Stored dataset items
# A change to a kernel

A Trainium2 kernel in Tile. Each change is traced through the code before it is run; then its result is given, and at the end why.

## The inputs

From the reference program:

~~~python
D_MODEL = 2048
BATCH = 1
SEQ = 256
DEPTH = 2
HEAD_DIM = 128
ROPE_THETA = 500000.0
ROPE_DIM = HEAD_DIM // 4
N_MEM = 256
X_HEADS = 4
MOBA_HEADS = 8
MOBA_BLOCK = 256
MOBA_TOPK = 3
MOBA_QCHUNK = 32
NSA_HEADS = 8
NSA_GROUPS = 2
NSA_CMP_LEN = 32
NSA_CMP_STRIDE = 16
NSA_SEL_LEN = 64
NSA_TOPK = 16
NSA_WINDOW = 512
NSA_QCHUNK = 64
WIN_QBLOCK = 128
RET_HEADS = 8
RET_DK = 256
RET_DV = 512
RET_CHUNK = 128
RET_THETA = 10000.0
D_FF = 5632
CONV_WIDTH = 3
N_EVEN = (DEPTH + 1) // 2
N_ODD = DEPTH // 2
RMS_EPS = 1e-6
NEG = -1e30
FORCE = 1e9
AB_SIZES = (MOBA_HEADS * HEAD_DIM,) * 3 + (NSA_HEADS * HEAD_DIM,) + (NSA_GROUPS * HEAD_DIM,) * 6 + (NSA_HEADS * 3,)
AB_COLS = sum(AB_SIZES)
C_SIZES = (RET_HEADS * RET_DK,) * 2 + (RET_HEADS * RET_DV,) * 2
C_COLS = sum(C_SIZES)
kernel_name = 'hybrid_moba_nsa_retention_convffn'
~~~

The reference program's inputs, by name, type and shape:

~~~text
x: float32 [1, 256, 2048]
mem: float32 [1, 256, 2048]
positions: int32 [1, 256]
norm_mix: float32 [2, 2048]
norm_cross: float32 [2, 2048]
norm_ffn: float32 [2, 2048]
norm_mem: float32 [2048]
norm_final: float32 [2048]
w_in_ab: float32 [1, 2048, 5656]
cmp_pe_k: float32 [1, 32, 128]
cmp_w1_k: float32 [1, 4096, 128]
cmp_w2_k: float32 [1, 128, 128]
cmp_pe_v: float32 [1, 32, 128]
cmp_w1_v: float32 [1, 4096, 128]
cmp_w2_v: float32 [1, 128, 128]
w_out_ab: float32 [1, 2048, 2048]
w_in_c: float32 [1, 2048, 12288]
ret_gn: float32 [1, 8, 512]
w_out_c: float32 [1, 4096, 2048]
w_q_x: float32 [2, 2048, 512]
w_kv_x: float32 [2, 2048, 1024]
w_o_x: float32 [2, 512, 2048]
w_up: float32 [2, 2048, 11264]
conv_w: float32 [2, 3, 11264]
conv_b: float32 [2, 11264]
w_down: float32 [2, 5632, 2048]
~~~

--

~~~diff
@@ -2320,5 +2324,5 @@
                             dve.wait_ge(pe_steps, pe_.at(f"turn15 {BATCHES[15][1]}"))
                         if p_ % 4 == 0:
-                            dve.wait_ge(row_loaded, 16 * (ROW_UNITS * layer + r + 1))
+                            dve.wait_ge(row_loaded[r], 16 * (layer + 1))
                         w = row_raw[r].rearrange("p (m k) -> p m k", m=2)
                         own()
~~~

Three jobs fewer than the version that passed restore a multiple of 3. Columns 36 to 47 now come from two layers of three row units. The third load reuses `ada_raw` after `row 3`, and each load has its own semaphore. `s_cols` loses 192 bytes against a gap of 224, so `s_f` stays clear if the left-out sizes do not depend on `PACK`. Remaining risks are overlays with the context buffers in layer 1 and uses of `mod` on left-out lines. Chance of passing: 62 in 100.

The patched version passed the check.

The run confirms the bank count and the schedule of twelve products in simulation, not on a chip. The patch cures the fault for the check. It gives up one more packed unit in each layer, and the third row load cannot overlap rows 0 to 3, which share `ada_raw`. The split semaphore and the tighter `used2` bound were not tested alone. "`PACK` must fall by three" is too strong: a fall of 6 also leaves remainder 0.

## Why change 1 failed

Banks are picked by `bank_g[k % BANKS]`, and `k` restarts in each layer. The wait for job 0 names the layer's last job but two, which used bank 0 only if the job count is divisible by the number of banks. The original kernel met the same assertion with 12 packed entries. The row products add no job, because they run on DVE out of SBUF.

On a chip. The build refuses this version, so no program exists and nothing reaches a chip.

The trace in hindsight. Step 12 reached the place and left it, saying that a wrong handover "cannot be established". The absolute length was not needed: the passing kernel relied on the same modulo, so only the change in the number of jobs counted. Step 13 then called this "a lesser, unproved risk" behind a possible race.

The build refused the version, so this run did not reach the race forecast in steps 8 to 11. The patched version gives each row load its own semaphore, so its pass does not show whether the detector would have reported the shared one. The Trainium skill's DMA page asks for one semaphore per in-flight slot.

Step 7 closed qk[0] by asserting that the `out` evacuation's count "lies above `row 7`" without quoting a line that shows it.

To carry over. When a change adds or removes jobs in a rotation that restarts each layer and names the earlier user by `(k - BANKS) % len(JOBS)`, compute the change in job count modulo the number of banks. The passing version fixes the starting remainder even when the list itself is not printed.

...

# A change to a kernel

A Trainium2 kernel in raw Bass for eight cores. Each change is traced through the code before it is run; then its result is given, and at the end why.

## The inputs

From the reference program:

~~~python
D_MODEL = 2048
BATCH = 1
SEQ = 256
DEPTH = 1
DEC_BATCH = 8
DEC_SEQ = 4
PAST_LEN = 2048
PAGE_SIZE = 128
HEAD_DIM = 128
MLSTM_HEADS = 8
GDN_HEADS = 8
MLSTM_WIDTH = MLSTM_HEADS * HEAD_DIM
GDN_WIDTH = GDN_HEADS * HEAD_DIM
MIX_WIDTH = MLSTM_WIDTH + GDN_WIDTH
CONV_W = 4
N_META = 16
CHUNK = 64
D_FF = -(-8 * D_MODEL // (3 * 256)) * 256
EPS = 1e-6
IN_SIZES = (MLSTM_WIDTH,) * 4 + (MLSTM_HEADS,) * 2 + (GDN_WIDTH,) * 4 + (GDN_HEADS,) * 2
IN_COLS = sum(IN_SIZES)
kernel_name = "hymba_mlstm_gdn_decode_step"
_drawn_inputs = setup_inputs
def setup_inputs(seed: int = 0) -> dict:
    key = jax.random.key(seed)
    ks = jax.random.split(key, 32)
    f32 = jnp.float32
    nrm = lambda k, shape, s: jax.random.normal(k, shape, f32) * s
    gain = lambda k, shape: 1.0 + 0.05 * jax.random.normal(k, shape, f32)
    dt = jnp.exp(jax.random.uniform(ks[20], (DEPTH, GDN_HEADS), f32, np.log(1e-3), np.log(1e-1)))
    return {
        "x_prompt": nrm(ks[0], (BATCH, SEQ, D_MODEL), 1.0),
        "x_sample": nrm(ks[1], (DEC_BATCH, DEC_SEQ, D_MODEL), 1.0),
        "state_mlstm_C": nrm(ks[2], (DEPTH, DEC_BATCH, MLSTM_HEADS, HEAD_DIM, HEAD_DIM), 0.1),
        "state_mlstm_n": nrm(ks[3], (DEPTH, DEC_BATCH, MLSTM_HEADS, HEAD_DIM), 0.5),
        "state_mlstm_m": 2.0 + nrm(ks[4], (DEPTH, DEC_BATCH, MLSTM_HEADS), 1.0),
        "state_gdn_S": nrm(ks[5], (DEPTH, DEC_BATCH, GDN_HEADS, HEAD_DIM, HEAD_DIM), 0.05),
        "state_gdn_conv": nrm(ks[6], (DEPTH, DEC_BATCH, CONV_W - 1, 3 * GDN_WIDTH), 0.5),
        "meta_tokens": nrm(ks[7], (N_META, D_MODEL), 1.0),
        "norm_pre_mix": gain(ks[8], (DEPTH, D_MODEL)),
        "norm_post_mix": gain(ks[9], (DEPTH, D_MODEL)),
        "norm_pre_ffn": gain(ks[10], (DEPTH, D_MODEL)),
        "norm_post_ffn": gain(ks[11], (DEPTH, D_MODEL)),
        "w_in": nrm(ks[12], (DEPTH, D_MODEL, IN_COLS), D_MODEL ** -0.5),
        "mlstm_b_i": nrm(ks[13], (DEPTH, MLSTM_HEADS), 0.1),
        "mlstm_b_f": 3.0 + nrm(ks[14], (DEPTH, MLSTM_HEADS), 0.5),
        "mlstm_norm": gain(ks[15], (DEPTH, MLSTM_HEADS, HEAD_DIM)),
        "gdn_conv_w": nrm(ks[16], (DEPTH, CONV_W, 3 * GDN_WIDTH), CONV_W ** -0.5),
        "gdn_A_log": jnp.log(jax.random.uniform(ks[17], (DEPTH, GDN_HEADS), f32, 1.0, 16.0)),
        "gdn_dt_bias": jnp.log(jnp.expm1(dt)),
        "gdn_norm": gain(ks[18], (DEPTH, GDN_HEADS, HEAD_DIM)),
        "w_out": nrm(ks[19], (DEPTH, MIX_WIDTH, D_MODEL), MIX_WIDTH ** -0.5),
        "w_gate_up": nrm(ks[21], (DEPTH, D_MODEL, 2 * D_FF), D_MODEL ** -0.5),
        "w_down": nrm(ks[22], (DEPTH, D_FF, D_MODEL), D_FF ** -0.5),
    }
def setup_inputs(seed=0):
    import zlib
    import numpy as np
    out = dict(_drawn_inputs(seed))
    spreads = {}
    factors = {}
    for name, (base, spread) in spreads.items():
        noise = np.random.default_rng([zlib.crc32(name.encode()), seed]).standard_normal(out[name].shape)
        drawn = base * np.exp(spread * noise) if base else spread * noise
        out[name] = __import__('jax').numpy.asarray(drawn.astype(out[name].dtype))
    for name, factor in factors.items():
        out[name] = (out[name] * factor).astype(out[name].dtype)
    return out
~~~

→ WORK ORDER
Take the lines above from the one containing "Three jobs fewer" to the one containing "The patched version passed the check." and retype them exactly, both ends included, with nothing added.

→ TASK RESPONSE
Three jobs fewer than the version that passed restore a multiple of 3. Columns 36 to 47 now come from two layers of three row units. The third load reuses `ada_raw` after `row 3`, and each load has its own semaphore. `s_cols` loses 192 bytes against a gap of 224, so `s_f` stays clear if the left-out sizes do not depend on `PACK`. Remaining risks are overlays with the context buffers in layer 1 and uses of `mod` on left-out lines. Chance of passing: 62 in 100.

The patched version passed the check.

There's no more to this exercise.